BEGIN

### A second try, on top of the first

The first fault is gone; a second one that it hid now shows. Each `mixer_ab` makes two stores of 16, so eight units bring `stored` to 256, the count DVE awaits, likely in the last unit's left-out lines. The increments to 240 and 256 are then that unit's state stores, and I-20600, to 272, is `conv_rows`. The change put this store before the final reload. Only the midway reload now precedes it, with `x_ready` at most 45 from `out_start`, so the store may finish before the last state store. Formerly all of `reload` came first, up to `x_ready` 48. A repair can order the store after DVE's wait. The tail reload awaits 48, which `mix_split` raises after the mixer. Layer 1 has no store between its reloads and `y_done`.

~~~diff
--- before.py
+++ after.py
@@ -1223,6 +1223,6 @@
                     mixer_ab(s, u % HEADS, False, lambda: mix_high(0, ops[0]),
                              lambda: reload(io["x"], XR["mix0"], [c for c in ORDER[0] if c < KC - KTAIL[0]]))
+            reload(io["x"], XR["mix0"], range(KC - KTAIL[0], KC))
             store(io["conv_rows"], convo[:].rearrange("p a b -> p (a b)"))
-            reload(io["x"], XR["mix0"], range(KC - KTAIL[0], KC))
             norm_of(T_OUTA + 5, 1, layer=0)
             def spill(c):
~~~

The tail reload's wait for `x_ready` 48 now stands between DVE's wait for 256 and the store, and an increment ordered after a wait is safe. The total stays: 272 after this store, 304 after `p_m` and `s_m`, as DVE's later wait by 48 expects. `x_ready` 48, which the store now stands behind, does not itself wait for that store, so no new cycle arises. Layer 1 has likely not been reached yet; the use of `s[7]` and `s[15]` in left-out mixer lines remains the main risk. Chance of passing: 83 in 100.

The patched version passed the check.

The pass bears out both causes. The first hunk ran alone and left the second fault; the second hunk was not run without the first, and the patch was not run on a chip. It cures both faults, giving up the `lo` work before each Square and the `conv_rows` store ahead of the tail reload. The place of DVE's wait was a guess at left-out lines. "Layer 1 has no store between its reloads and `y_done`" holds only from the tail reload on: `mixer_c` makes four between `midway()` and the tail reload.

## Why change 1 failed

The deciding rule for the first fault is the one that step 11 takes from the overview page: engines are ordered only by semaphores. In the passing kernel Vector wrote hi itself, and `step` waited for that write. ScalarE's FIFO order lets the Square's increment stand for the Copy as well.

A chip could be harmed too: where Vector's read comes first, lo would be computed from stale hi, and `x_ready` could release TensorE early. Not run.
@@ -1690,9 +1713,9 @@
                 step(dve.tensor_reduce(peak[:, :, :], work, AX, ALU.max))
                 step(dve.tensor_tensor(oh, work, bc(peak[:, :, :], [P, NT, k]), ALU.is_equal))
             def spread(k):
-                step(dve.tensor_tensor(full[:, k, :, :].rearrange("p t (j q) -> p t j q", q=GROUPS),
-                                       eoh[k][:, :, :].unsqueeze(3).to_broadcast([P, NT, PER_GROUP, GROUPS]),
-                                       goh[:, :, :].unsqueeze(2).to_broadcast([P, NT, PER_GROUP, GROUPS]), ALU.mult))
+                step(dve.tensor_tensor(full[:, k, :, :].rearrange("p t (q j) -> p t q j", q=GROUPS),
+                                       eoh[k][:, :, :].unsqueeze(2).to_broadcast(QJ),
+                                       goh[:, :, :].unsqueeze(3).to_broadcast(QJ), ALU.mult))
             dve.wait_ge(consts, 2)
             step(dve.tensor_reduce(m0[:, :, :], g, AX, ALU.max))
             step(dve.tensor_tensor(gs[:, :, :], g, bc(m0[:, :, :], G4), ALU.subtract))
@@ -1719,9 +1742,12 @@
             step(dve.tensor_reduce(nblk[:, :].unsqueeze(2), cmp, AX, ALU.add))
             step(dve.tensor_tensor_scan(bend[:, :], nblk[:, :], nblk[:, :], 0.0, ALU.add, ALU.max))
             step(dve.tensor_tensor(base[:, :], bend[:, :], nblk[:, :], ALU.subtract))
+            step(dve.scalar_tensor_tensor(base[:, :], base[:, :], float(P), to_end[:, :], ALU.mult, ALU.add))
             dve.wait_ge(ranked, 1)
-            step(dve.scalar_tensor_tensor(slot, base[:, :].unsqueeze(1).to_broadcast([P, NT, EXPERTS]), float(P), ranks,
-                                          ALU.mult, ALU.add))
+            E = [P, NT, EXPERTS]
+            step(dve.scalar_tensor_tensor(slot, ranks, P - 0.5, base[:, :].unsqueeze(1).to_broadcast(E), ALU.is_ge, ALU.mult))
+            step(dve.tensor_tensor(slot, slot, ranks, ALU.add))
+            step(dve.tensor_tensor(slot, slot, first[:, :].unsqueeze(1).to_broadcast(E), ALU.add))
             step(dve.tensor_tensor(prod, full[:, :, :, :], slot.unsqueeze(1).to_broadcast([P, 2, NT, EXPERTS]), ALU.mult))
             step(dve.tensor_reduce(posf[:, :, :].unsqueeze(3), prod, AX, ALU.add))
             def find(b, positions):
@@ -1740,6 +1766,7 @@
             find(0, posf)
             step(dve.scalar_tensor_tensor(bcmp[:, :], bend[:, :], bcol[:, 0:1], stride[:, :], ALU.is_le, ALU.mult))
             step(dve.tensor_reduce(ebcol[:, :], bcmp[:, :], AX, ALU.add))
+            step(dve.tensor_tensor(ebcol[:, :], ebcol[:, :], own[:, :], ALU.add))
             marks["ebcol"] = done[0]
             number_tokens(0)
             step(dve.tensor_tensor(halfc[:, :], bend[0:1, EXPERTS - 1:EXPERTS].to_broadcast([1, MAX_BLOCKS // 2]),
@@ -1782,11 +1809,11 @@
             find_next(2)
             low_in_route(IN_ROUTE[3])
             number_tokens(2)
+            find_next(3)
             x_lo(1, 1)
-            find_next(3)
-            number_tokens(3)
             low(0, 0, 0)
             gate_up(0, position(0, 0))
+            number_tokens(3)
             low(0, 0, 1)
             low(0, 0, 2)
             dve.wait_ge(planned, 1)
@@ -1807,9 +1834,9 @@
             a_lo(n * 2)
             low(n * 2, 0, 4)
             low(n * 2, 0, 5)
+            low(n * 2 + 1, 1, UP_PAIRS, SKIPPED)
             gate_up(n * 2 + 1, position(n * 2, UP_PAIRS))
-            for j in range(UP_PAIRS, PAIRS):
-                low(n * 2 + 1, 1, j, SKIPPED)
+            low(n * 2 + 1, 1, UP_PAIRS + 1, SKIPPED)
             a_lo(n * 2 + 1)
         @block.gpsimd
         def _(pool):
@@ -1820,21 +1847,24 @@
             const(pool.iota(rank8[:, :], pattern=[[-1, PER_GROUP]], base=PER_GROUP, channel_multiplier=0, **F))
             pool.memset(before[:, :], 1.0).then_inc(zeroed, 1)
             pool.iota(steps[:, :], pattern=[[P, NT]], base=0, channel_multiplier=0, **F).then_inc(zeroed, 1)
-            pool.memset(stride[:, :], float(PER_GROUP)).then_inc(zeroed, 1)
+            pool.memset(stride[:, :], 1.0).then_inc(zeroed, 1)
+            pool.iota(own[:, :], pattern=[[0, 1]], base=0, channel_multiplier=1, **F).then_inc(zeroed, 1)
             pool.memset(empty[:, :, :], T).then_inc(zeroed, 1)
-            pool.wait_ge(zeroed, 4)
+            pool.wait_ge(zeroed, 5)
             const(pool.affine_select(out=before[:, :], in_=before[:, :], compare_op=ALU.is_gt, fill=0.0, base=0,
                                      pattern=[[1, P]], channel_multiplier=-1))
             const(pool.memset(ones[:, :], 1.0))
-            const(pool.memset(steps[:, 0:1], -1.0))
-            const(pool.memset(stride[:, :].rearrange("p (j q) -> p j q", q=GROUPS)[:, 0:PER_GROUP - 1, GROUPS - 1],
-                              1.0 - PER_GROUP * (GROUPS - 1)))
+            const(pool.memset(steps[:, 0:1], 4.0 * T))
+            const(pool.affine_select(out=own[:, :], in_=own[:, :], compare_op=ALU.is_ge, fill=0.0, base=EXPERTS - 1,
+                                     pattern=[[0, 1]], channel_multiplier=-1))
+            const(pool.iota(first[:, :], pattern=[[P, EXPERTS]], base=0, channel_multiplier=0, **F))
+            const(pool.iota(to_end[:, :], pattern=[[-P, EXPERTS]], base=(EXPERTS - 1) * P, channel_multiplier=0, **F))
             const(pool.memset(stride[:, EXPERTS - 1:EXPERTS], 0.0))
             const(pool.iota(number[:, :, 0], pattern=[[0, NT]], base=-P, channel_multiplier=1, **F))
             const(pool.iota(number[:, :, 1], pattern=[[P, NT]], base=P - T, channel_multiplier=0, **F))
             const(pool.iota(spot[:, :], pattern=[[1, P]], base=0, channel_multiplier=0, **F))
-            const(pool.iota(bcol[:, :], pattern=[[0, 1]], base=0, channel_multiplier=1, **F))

END

## What you have to do
For the material above, reproduce exactly the lines from the line with "low_in_route(IN_ROUTE[3])" to the line with "UP_PAIRS + 1, SKIPPED)", inclusive, and exclude all others.

## Answer
             low_in_route(IN_ROUTE[3])
             number_tokens(2)
+            find_next(3)
             x_lo(1, 1)
-            find_next(3)
-            number_tokens(3)
             low(0, 0, 0)
             gate_up(0, position(0, 0))
+            number_tokens(3)
             low(0, 0, 1)
             low(0, 0, 2)
             dve.wait_ge(planned, 1)
@@ -1807,9 +1834,9 @@
             a_lo(n * 2)
             low(n * 2, 0, 4)
             low(n * 2, 0, 5)
+            low(n * 2 + 1, 1, UP_PAIRS, SKIPPED)
             gate_up(n * 2 + 1, position(n * 2, UP_PAIRS))
-            for j in range(UP_PAIRS, PAIRS):
-                low(n * 2 + 1, 1, j, SKIPPED)
+            low(n * 2 + 1, 1, UP_PAIRS + 1, SKIPPED)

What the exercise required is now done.